[Saved data entries]
==================================================
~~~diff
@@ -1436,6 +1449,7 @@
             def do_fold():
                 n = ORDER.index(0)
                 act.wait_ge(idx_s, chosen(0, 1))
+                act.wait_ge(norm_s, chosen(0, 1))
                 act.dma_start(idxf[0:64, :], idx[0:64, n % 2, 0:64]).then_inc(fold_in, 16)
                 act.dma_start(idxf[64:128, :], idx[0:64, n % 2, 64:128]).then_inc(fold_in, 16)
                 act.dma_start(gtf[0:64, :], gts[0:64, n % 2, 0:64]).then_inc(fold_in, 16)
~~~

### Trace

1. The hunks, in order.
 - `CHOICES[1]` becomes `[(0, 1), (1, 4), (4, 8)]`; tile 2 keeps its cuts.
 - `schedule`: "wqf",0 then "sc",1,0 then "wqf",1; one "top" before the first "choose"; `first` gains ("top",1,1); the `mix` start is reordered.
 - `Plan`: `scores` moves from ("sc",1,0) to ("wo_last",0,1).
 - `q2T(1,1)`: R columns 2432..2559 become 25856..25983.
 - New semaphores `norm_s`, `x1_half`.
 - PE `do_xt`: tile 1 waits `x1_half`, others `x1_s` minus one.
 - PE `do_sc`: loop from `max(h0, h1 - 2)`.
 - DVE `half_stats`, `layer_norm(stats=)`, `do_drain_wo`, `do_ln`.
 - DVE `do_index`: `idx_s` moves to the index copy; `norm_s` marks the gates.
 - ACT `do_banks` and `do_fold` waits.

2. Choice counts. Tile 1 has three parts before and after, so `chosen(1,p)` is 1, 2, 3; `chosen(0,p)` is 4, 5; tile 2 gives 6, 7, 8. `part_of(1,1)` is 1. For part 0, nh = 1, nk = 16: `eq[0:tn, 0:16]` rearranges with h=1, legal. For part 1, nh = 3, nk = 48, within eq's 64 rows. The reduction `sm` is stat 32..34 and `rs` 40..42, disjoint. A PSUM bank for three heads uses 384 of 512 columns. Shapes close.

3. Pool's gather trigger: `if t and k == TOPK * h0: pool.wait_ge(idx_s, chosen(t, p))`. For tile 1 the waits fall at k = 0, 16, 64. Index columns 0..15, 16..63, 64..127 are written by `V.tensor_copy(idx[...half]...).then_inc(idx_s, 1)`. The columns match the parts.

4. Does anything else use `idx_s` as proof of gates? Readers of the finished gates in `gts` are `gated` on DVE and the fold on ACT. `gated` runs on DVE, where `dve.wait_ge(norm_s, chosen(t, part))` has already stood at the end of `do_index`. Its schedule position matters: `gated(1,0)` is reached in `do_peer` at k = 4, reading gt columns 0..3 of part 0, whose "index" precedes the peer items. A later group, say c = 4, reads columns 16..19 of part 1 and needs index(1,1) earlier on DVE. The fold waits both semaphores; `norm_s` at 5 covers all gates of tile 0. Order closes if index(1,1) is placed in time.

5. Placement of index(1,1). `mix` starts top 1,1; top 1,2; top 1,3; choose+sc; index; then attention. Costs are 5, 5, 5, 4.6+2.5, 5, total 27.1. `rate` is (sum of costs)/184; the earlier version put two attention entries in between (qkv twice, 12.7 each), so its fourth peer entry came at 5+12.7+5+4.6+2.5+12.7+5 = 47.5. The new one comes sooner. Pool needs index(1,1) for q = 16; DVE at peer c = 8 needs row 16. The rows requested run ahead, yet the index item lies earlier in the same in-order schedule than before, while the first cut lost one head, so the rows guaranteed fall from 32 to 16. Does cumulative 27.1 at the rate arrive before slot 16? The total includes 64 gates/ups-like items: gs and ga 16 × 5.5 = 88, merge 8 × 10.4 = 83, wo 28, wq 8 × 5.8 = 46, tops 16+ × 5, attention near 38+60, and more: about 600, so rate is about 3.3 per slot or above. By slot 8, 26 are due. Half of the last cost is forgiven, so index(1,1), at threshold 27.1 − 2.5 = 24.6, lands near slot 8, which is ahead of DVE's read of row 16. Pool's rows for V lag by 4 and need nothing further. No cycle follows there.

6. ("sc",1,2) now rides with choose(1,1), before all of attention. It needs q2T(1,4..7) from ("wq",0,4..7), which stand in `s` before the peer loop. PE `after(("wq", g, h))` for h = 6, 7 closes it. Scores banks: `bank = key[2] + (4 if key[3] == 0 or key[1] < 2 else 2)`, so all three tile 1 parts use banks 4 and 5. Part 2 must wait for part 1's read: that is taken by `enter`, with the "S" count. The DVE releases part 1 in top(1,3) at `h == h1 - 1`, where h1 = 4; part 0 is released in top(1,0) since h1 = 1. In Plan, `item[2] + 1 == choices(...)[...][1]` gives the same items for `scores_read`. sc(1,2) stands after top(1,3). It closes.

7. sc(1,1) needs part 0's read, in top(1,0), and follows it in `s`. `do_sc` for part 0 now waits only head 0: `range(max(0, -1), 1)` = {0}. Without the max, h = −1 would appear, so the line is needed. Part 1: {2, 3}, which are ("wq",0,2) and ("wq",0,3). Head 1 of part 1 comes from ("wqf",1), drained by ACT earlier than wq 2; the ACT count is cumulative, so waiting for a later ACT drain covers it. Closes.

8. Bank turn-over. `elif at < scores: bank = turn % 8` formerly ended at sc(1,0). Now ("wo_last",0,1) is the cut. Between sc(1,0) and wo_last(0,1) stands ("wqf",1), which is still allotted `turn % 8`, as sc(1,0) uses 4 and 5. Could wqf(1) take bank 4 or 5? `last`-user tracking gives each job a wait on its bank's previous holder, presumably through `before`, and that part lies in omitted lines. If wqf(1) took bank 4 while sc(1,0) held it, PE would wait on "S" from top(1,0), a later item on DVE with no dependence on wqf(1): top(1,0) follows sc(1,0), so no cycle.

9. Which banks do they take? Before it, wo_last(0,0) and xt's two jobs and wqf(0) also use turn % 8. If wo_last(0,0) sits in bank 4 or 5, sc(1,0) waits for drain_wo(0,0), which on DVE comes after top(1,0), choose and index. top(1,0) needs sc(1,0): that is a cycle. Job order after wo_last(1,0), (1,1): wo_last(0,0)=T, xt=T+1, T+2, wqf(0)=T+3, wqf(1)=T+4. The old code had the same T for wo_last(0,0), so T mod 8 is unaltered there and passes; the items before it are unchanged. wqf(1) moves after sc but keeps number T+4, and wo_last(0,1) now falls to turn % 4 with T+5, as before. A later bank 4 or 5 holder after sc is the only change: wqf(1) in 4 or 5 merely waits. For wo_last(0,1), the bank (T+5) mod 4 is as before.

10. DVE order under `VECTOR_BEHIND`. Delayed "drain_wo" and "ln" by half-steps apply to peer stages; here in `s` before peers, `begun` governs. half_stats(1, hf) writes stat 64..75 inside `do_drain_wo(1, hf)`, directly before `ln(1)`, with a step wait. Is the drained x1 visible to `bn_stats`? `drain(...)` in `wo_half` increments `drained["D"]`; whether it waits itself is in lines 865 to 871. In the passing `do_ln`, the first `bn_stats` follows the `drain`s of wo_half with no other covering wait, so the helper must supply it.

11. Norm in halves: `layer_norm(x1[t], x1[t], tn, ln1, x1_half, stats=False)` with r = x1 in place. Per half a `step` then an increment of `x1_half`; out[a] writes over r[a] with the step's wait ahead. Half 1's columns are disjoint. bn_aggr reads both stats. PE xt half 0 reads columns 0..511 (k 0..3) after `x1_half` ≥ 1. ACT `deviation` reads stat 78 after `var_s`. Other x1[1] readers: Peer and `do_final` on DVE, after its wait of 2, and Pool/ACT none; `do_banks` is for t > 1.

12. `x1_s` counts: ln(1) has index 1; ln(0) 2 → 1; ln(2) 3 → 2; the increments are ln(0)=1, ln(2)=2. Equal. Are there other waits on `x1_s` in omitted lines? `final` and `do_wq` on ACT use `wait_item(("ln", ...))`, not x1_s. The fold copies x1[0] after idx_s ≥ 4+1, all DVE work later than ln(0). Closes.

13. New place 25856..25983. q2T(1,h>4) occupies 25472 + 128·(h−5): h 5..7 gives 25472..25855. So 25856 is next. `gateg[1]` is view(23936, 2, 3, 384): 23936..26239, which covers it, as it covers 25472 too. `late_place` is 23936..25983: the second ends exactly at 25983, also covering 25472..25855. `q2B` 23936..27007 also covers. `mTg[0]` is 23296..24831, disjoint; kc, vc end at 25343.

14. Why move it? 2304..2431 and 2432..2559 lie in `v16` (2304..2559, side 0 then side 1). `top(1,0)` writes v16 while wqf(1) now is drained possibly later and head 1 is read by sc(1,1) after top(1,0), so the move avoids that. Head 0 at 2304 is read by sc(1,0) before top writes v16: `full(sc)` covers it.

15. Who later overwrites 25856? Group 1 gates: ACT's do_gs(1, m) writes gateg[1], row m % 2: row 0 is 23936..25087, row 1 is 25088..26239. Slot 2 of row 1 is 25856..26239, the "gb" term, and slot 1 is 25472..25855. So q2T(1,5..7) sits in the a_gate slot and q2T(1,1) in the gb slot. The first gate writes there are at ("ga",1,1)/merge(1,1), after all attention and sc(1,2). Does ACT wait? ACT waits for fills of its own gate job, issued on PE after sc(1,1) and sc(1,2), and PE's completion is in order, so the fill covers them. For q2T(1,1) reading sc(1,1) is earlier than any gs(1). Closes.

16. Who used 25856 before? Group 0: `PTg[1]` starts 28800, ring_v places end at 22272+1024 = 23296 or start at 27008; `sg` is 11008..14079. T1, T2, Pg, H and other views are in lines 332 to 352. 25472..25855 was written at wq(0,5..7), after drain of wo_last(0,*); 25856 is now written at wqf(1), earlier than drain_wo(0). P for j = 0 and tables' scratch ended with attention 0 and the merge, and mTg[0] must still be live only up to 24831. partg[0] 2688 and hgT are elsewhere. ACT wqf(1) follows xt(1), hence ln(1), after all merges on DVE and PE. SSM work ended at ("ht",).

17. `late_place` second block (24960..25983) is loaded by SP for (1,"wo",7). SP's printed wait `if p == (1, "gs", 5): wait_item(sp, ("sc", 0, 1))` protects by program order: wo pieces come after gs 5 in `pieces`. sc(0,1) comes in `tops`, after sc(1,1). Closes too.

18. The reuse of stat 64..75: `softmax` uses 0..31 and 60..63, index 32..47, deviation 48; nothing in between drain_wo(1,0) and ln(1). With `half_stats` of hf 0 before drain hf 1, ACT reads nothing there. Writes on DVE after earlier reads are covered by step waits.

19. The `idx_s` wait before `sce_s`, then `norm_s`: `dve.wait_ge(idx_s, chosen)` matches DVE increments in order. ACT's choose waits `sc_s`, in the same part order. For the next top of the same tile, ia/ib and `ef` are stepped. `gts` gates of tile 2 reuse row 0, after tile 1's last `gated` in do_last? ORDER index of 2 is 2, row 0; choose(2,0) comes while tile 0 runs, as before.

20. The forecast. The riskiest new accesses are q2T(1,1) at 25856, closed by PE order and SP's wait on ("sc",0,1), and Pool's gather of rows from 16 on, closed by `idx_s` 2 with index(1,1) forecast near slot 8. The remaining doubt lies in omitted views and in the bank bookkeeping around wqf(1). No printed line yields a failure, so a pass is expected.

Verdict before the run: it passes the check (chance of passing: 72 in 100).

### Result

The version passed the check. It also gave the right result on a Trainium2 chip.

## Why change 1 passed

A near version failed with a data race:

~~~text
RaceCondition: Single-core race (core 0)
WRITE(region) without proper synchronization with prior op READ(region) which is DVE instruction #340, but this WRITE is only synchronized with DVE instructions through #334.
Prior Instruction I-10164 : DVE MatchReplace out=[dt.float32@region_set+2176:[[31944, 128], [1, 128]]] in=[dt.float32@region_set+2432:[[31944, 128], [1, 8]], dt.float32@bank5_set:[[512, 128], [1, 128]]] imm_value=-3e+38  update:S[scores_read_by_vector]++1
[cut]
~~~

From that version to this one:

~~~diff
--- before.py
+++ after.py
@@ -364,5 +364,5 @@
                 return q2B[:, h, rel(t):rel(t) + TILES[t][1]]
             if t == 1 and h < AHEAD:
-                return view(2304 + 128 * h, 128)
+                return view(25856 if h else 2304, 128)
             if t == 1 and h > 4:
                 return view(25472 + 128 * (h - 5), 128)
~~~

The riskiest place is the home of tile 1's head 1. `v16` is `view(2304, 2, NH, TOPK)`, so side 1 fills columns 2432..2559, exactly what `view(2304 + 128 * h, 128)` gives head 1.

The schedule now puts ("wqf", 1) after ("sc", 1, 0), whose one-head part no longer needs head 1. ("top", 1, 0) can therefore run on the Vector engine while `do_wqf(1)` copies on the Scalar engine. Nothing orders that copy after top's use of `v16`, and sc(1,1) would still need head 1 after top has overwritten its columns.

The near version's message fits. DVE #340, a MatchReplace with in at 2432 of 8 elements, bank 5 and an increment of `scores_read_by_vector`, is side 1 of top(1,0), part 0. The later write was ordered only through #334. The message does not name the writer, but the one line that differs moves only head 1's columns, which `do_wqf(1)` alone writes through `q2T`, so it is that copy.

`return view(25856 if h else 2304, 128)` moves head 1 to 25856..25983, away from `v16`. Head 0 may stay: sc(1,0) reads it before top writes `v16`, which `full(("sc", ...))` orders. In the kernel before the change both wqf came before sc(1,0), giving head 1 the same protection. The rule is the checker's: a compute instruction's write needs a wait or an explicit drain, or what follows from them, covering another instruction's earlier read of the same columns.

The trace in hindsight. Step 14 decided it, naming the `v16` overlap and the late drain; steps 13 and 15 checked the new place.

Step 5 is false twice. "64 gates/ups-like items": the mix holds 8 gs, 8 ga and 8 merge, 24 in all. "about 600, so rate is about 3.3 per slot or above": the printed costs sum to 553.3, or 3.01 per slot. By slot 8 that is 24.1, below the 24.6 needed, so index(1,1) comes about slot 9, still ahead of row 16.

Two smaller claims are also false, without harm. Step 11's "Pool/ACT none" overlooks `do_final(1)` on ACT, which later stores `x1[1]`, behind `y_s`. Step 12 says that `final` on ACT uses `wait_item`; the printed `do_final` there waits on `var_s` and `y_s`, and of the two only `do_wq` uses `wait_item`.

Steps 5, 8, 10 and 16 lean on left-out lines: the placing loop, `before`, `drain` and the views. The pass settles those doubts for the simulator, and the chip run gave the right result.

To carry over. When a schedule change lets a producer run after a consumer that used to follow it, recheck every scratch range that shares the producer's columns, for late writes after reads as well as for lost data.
==================================================
TASK BRIEF ::
Return, word for word, the lines of the data above from the line with "than ln(0). Closes." through the line with "16. Who used", inclusive.

ANSWER BELOW ::
12. `x1_s` counts: ln(1) has index 1; ln(0) 2 → 1; ln(2) 3 → 2; the increments are ln(0)=1, ln(2)=2. Equal. Are there other waits on `x1_s` in omitted lines? `final` and `do_wq` on ACT use `wait_item(("ln", ...))`, not x1_s. The fold copies x1[0] after idx_s ≥ 4+1, all DVE work later than ln(0). Closes.

13. New place 25856..25983. q2T(1,h>4) occupies 25472 + 128·(h−5): h 5..7 gives 25472..25855. So 25856 is next. `gateg[1]` is view(23936, 2, 3, 384): 23936..26239, which covers it, as it covers 25472 too. `late_place` is 23936..25983: the second ends exactly at 25983, also covering 25472..25855. `q2B` 23936..27007 also covers. `mTg[0]` is 23296..24831, disjoint; kc, vc end at 25343.

14. Why move it? 2304..2431 and 2432..2559 lie in `v16` (2304..2559, side 0 then side 1). `top(1,0)` writes v16 while wqf(1) now is drained possibly later and head 1 is read by sc(1,1) after top(1,0), so the move avoids that. Head 0 at 2304 is read by sc(1,0) before top writes v16: `full(sc)` covers it.

15. Who later overwrites 25856? Group 1 gates: ACT's do_gs(1, m) writes gateg[1], row m % 2: row 0 is 23936..25087, row 1 is 25088..26239. Slot 2 of row 1 is 25856..26239, the "gb" term, and slot 1 is 25472..25855. So q2T(1,5..7) sits in the a_gate slot and q2T(1,1) in the gb slot. The first gate writes there are at ("ga",1,1)/merge(1,1), after all attention and sc(1,2). Does ACT wait? ACT waits for fills of its own gate job, issued on PE after sc(1,1) and sc(1,2), and PE's completion is in order, so the fill covers them. For q2T(1,1) reading sc(1,1) is earlier than any gs(1). Closes.

16. Who used 25856 before? Group 0: `PTg[1]` starts 28800, ring_v places end at 22272+1024 = 23296 or start at 27008; `sg` is 11008..14079. T1, T2, Pg, H and other views are in lines 332 to 352. 25472..25855 was written at wq(0,5..7), after drain of wo_last(0,*); 25856 is now written at wqf(1), earlier than drain_wo(0). P for j = 0 and tables' scratch ended with attention 0 and the merge, and mTg[0] must still be live only up to 24831. partg[0] 2688 and hgT are elsewhere. ACT wqf(1) follows xt(1), hence ln(1), after all merges on DVE and PE. SSM work ended at ("ht",).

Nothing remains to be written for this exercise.